[[ Dataset extract, beginning ]]

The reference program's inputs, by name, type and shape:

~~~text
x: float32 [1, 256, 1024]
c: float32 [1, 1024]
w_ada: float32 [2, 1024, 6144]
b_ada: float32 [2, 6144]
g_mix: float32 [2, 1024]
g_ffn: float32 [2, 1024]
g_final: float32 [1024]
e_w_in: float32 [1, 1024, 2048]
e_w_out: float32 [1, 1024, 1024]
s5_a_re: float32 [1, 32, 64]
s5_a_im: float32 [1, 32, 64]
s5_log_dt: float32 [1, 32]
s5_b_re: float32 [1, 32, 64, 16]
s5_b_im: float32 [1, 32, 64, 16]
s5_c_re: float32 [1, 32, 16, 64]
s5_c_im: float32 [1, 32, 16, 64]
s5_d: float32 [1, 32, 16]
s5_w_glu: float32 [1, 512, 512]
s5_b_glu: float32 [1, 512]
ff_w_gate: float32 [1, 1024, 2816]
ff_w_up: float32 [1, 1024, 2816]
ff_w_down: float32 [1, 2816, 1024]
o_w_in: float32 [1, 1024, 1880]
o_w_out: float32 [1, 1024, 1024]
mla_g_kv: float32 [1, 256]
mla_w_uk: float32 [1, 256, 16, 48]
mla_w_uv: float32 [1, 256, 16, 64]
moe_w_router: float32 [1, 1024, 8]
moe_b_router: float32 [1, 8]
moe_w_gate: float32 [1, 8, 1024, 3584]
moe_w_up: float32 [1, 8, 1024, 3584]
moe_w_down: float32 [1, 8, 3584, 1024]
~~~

[[ Dataset extract, end ]]

Task:
Nothing may be dropped or altered. Copy every line above.

Answer area:
The reference program's inputs, by name, type and shape:

~~~text
x: float32 [1, 256, 1024]
c: float32 [1, 1024]
w_ada: float32 [2, 1024, 6144]
b_ada: float32 [2, 6144]
g_mix: float32 [2, 1024]
g_ffn: float32 [2, 1024]
g_final: float32 [1024]
e_w_in: float32 [1, 1024, 2048]
e_w_out: float32 [1, 1024, 1024]
s5_a_re: float32 [1, 32, 64]
s5_a_im: float32 [1, 32, 64]
s5_log_dt: float32 [1, 32]
s5_b_re: float32 [1, 32, 64, 16]
s5_b_im: float32 [1, 32, 64, 16]
s5_c_re: float32 [1, 32, 16, 64]
s5_c_im: float32 [1, 32, 16, 64]
s5_d: float32 [1, 32, 16]
s5_w_glu: float32 [1, 512, 512]
s5_b_glu: float32 [1, 512]
ff_w_gate: float32 [1, 1024, 2816]
ff_w_up: float32 [1, 1024, 2816]
ff_w_down: float32 [1, 2816, 1024]
o_w_in: float32 [1, 1024, 1880]
o_w_out: float32 [1, 1024, 1024]
mla_g_kv: float32 [1, 256]
mla_w_uk: float32 [1, 256, 16, 48]
mla_w_uv: float32 [1, 256, 16, 64]
moe_w_router: float32 [1, 1024, 8]
moe_b_router: float32 [1, 8]
moe_w_gate: float32 [1, 8, 1024, 3584]
moe_w_up: float32 [1, 8, 1024, 3584]
moe_w_down: float32 [1, 8, 3584, 1024]
~~~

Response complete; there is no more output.